EXERCISE REQUIREMENTS
Records follow. Select each line holding "value".

........

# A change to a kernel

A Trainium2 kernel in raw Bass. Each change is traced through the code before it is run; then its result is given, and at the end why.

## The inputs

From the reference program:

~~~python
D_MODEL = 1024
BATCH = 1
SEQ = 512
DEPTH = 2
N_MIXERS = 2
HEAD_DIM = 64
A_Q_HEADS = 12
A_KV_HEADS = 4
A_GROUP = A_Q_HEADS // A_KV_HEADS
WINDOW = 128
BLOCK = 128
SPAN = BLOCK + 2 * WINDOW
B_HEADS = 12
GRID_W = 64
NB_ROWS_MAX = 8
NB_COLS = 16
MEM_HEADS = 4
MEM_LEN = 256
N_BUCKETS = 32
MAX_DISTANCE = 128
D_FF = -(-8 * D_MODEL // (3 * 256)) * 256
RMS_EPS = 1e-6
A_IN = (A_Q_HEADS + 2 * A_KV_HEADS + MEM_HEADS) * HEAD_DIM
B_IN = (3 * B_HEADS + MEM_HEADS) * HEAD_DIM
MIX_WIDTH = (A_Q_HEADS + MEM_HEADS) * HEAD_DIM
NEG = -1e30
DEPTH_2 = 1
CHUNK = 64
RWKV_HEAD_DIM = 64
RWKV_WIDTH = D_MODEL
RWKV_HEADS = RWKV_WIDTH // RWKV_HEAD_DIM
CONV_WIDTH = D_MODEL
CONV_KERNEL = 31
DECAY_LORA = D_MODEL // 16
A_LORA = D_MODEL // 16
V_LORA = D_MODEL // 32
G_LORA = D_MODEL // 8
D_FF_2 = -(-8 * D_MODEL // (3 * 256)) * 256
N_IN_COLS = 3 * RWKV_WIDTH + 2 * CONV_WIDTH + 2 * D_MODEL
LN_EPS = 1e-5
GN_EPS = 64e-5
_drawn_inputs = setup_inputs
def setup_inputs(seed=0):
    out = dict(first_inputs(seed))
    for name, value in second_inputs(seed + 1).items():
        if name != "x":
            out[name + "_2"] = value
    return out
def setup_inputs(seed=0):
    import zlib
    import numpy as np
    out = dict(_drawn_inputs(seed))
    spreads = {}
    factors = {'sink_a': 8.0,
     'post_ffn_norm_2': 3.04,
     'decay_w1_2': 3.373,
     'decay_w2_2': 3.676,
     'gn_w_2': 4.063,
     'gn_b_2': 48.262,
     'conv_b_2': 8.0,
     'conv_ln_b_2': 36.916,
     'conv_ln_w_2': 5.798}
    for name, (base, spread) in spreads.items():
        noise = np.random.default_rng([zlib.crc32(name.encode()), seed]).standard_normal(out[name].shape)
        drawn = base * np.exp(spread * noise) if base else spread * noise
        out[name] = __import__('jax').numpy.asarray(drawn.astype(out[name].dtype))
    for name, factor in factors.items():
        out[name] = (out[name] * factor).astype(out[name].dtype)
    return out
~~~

........

RESPONSE FOR THIS EXERCISE
    for name, value in second_inputs(seed + 1).items():
            out[name + "_2"] = value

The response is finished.